- **RECORDS FOR THE EXERCISE**:

--------

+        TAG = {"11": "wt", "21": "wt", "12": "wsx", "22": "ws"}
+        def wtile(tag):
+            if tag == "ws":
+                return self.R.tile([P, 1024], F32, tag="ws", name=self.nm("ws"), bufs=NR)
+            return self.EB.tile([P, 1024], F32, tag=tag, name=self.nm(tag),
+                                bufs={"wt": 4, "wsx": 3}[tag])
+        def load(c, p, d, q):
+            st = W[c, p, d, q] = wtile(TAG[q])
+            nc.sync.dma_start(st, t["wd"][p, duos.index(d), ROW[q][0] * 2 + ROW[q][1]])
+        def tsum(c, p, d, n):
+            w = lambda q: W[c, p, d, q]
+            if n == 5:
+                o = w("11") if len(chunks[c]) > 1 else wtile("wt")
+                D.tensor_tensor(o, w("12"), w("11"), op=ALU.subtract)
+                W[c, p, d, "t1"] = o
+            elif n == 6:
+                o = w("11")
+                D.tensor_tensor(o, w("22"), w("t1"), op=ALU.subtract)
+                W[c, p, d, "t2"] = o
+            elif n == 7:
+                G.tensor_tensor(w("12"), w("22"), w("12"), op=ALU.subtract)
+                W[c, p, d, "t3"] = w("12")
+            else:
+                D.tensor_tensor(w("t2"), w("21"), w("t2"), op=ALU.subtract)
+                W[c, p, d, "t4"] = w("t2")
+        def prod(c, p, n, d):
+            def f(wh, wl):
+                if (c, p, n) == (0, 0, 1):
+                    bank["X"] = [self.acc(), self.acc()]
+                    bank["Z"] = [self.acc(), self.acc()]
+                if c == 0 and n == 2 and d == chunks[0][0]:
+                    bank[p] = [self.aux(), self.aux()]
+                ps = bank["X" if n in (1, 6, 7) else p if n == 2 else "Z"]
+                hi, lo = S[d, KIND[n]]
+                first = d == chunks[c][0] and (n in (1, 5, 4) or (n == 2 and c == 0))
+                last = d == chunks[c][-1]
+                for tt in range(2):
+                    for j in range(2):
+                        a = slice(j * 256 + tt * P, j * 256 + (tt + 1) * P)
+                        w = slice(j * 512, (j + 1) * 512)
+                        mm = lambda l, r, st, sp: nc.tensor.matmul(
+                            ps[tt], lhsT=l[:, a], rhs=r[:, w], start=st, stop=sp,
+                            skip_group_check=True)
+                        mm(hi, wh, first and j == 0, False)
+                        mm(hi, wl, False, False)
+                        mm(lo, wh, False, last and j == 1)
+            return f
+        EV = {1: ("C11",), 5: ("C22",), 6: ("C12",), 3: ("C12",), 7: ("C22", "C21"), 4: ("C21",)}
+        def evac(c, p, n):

--------

- **TASK PROMPT**: The answer should be the full listing, repeated without any change.

- **WRITTEN RESPONSE**:
+        TAG = {"11": "wt", "21": "wt", "12": "wsx", "22": "ws"}
+        def wtile(tag):
+            if tag == "ws":
+                return self.R.tile([P, 1024], F32, tag="ws", name=self.nm("ws"), bufs=NR)
+            return self.EB.tile([P, 1024], F32, tag=tag, name=self.nm(tag),
+                                bufs={"wt": 4, "wsx": 3}[tag])
+        def load(c, p, d, q):
+            st = W[c, p, d, q] = wtile(TAG[q])
+            nc.sync.dma_start(st, t["wd"][p, duos.index(d), ROW[q][0] * 2 + ROW[q][1]])
+        def tsum(c, p, d, n):
+            w = lambda q: W[c, p, d, q]
+            if n == 5:
+                o = w("11") if len(chunks[c]) > 1 else wtile("wt")
+                D.tensor_tensor(o, w("12"), w("11"), op=ALU.subtract)
+                W[c, p, d, "t1"] = o
+            elif n == 6:
+                o = w("11")
+                D.tensor_tensor(o, w("22"), w("t1"), op=ALU.subtract)
+                W[c, p, d, "t2"] = o
+            elif n == 7:
+                G.tensor_tensor(w("12"), w("22"), w("12"), op=ALU.subtract)
+                W[c, p, d, "t3"] = w("12")
+            else:
+                D.tensor_tensor(w("t2"), w("21"), w("t2"), op=ALU.subtract)
+                W[c, p, d, "t4"] = w("t2")
+        def prod(c, p, n, d):
+            def f(wh, wl):
+                if (c, p, n) == (0, 0, 1):
+                    bank["X"] = [self.acc(), self.acc()]
+                    bank["Z"] = [self.acc(), self.acc()]
+                if c == 0 and n == 2 and d == chunks[0][0]:
+                    bank[p] = [self.aux(), self.aux()]
+                ps = bank["X" if n in (1, 6, 7) else p if n == 2 else "Z"]
+                hi, lo = S[d, KIND[n]]
+                first = d == chunks[c][0] and (n in (1, 5, 4) or (n == 2 and c == 0))
+                last = d == chunks[c][-1]
+                for tt in range(2):
+                    for j in range(2):
+                        a = slice(j * 256 + tt * P, j * 256 + (tt + 1) * P)
+                        w = slice(j * 512, (j + 1) * 512)
+                        mm = lambda l, r, st, sp: nc.tensor.matmul(
+                            ps[tt], lhsT=l[:, a], rhs=r[:, w], start=st, stop=sp,
+                            skip_group_check=True)
+                        mm(hi, wh, first and j == 0, False)
+                        mm(hi, wl, False, False)
+                        mm(lo, wh, False, last and j == 1)
+            return f
+        EV = {1: ("C11",), 5: ("C22",), 6: ("C12",), 3: ("C12",), 7: ("C22", "C21"), 4: ("C21",)}
+        def evac(c, p, n):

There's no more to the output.